----- Record extracts -----

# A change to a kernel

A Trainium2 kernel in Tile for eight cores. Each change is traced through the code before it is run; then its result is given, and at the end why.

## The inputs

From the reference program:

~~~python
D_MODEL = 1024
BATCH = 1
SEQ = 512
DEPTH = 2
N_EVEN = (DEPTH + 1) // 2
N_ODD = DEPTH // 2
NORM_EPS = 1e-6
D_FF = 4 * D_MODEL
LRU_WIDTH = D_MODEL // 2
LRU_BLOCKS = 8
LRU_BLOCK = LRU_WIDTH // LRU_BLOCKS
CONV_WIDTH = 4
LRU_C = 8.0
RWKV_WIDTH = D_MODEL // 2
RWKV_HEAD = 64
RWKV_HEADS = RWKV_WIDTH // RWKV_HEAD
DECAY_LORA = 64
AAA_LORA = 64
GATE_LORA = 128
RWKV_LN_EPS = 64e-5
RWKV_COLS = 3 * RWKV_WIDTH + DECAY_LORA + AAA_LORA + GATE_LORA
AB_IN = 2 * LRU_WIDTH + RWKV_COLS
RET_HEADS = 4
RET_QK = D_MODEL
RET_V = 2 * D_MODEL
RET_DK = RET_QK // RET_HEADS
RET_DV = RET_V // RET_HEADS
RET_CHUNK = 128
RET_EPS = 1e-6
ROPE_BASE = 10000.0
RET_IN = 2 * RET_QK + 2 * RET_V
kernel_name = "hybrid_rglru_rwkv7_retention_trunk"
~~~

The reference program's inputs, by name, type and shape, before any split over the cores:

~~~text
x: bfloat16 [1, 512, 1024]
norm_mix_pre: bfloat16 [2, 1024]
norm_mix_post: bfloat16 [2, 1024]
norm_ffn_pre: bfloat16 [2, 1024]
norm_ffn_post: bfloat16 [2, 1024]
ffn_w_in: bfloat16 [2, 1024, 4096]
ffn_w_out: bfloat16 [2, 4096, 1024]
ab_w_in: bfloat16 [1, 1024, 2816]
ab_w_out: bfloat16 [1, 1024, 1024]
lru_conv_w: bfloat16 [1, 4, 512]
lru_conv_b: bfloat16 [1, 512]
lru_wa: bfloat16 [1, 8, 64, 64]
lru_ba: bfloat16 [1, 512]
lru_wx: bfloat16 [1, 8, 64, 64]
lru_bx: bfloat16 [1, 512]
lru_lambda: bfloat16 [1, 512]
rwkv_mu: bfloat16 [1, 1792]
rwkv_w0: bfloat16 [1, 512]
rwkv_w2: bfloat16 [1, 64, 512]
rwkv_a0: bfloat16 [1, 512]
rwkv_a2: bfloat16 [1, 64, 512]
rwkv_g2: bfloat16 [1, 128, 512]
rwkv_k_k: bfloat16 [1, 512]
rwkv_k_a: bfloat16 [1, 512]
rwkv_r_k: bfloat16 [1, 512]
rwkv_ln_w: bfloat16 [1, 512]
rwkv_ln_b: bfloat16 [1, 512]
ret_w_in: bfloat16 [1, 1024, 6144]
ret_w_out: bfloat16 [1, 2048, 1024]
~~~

-----

The entire listing is to be repeated exactly.

Task result »
# A change to a kernel

A Trainium2 kernel in Tile for eight cores. Each change is traced through the code before it is run; then its result is given, and at the end why.

## The inputs

From the reference program:

~~~python
D_MODEL = 1024
BATCH = 1
SEQ = 512
DEPTH = 2
N_EVEN = (DEPTH + 1) // 2
N_ODD = DEPTH // 2
NORM_EPS = 1e-6
D_FF = 4 * D_MODEL
LRU_WIDTH = D_MODEL // 2
LRU_BLOCKS = 8
LRU_BLOCK = LRU_WIDTH // LRU_BLOCKS
CONV_WIDTH = 4
LRU_C = 8.0
RWKV_WIDTH = D_MODEL // 2
RWKV_HEAD = 64
RWKV_HEADS = RWKV_WIDTH // RWKV_HEAD
DECAY_LORA = 64
AAA_LORA = 64
GATE_LORA = 128
RWKV_LN_EPS = 64e-5
RWKV_COLS = 3 * RWKV_WIDTH + DECAY_LORA + AAA_LORA + GATE_LORA
AB_IN = 2 * LRU_WIDTH + RWKV_COLS
RET_HEADS = 4
RET_QK = D_MODEL
RET_V = 2 * D_MODEL
RET_DK = RET_QK // RET_HEADS
RET_DV = RET_V // RET_HEADS
RET_CHUNK = 128
RET_EPS = 1e-6
ROPE_BASE = 10000.0
RET_IN = 2 * RET_QK + 2 * RET_V
kernel_name = "hybrid_rglru_rwkv7_retention_trunk"
~~~

The reference program's inputs, by name, type and shape, before any split over the cores:

~~~text
x: bfloat16 [1, 512, 1024]
norm_mix_pre: bfloat16 [2, 1024]
norm_mix_post: bfloat16 [2, 1024]
norm_ffn_pre: bfloat16 [2, 1024]
norm_ffn_post: bfloat16 [2, 1024]
ffn_w_in: bfloat16 [2, 1024, 4096]
ffn_w_out: bfloat16 [2, 4096, 1024]
ab_w_in: bfloat16 [1, 1024, 2816]
ab_w_out: bfloat16 [1, 1024, 1024]
lru_conv_w: bfloat16 [1, 4, 512]
lru_conv_b: bfloat16 [1, 512]
lru_wa: bfloat16 [1, 8, 64, 64]
lru_ba: bfloat16 [1, 512]
lru_wx: bfloat16 [1, 8, 64, 64]
lru_bx: bfloat16 [1, 512]
lru_lambda: bfloat16 [1, 512]
rwkv_mu: bfloat16 [1, 1792]
rwkv_w0: bfloat16 [1, 512]
rwkv_w2: bfloat16 [1, 64, 512]
rwkv_a0: bfloat16 [1, 512]
rwkv_a2: bfloat16 [1, 64, 512]
rwkv_g2: bfloat16 [1, 128, 512]
rwkv_k_k: bfloat16 [1, 512]
rwkv_k_a: bfloat16 [1, 512]
rwkv_r_k: bfloat16 [1, 512]
rwkv_ln_w: bfloat16 [1, 512]
rwkv_ln_b: bfloat16 [1, 512]
ret_w_in: bfloat16 [1, 1024, 6144]
ret_w_out: bfloat16 [1, 2048, 1024]
~~~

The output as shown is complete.